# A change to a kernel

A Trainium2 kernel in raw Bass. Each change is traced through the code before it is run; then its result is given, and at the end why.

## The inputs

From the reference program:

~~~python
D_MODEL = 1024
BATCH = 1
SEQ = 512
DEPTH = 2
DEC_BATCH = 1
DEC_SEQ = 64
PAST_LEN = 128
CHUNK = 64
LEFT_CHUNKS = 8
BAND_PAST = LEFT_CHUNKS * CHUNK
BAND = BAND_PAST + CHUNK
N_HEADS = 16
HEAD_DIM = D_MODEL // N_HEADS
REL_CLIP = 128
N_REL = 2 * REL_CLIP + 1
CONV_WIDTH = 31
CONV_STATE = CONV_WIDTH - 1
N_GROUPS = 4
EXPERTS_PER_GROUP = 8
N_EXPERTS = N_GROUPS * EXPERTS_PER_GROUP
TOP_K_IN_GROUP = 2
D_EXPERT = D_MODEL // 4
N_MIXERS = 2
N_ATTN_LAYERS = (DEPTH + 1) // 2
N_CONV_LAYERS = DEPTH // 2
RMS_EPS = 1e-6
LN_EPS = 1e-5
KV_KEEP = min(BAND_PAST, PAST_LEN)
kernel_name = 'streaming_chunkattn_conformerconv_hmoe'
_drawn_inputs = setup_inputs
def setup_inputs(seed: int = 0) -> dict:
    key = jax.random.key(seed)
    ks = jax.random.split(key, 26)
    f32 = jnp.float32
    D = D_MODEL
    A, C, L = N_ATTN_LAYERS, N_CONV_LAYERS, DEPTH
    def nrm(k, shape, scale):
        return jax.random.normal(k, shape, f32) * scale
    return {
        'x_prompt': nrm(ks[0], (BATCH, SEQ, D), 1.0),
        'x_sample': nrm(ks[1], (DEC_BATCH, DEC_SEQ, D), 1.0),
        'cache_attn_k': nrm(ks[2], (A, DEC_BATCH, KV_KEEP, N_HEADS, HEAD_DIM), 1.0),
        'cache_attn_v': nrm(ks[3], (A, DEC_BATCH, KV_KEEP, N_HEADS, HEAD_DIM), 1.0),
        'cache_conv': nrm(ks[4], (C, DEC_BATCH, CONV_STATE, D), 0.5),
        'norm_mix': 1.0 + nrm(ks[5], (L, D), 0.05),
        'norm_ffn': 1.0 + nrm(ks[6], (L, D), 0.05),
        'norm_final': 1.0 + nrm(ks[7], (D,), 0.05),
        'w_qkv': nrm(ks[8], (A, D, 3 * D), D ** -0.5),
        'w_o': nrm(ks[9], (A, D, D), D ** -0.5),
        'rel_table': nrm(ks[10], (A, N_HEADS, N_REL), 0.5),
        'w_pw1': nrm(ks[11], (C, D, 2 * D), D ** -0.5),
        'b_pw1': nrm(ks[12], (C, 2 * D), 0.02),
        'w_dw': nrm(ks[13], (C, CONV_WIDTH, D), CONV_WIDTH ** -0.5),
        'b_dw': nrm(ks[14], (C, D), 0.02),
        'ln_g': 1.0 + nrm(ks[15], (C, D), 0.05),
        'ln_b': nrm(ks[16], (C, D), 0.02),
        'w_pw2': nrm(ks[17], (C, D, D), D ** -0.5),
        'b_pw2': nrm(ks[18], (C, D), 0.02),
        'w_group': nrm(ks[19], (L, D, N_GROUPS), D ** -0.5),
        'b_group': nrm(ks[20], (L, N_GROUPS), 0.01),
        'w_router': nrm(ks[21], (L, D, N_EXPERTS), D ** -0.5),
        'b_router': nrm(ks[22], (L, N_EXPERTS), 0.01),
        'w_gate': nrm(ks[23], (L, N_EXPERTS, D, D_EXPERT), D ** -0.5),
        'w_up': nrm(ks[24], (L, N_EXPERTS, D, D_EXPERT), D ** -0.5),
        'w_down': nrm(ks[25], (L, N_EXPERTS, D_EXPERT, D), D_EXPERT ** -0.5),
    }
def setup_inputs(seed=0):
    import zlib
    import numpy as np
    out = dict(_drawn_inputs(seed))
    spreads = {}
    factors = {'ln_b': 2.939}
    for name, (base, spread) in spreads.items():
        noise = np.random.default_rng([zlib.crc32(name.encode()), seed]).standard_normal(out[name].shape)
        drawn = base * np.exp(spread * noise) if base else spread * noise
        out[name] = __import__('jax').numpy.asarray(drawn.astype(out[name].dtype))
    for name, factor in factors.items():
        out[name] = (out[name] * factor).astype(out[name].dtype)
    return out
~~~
* * * * *
Action item:
Restate word for word the entries above, starting at the line with "From the reference" and ending at the line with "nrm(ks[23], (L, N_EXPERTS, D, D_EXPERT), D", inclusive, and no others.

Worked solution:
From the reference program:

~~~python
D_MODEL = 1024
BATCH = 1
SEQ = 512
DEPTH = 2
DEC_BATCH = 1
DEC_SEQ = 64
PAST_LEN = 128
CHUNK = 64
LEFT_CHUNKS = 8
BAND_PAST = LEFT_CHUNKS * CHUNK
BAND = BAND_PAST + CHUNK
N_HEADS = 16
HEAD_DIM = D_MODEL // N_HEADS
REL_CLIP = 128
N_REL = 2 * REL_CLIP + 1
CONV_WIDTH = 31
CONV_STATE = CONV_WIDTH - 1
N_GROUPS = 4
EXPERTS_PER_GROUP = 8
N_EXPERTS = N_GROUPS * EXPERTS_PER_GROUP
TOP_K_IN_GROUP = 2
D_EXPERT = D_MODEL // 4
N_MIXERS = 2
N_ATTN_LAYERS = (DEPTH + 1) // 2
N_CONV_LAYERS = DEPTH // 2
RMS_EPS = 1e-6
LN_EPS = 1e-5
KV_KEEP = min(BAND_PAST, PAST_LEN)
kernel_name = 'streaming_chunkattn_conformerconv_hmoe'
_drawn_inputs = setup_inputs
def setup_inputs(seed: int = 0) -> dict:
    key = jax.random.key(seed)
    ks = jax.random.split(key, 26)
    f32 = jnp.float32
    D = D_MODEL
    A, C, L = N_ATTN_LAYERS, N_CONV_LAYERS, DEPTH
    def nrm(k, shape, scale):
        return jax.random.normal(k, shape, f32) * scale
    return {
        'x_prompt': nrm(ks[0], (BATCH, SEQ, D), 1.0),
        'x_sample': nrm(ks[1], (DEC_BATCH, DEC_SEQ, D), 1.0),
        'cache_attn_k': nrm(ks[2], (A, DEC_BATCH, KV_KEEP, N_HEADS, HEAD_DIM), 1.0),
        'cache_attn_v': nrm(ks[3], (A, DEC_BATCH, KV_KEEP, N_HEADS, HEAD_DIM), 1.0),
        'cache_conv': nrm(ks[4], (C, DEC_BATCH, CONV_STATE, D), 0.5),
        'norm_mix': 1.0 + nrm(ks[5], (L, D), 0.05),
        'norm_ffn': 1.0 + nrm(ks[6], (L, D), 0.05),
        'norm_final': 1.0 + nrm(ks[7], (D,), 0.05),
        'w_qkv': nrm(ks[8], (A, D, 3 * D), D ** -0.5),
        'w_o': nrm(ks[9], (A, D, D), D ** -0.5),
        'rel_table': nrm(ks[10], (A, N_HEADS, N_REL), 0.5),
        'w_pw1': nrm(ks[11], (C, D, 2 * D), D ** -0.5),
        'b_pw1': nrm(ks[12], (C, 2 * D), 0.02),
        'w_dw': nrm(ks[13], (C, CONV_WIDTH, D), CONV_WIDTH ** -0.5),
        'b_dw': nrm(ks[14], (C, D), 0.02),
        'ln_g': 1.0 + nrm(ks[15], (C, D), 0.05),
        'ln_b': nrm(ks[16], (C, D), 0.02),
        'w_pw2': nrm(ks[17], (C, D, D), D ** -0.5),
        'b_pw2': nrm(ks[18], (C, D), 0.02),
        'w_group': nrm(ks[19], (L, D, N_GROUPS), D ** -0.5),
        'b_group': nrm(ks[20], (L, N_GROUPS), 0.01),
        'w_router': nrm(ks[21], (L, D, N_EXPERTS), D ** -0.5),
        'b_router': nrm(ks[22], (L, N_EXPERTS), 0.01),
        'w_gate': nrm(ks[23], (L, N_EXPERTS, D, D_EXPERT), D ** -0.5),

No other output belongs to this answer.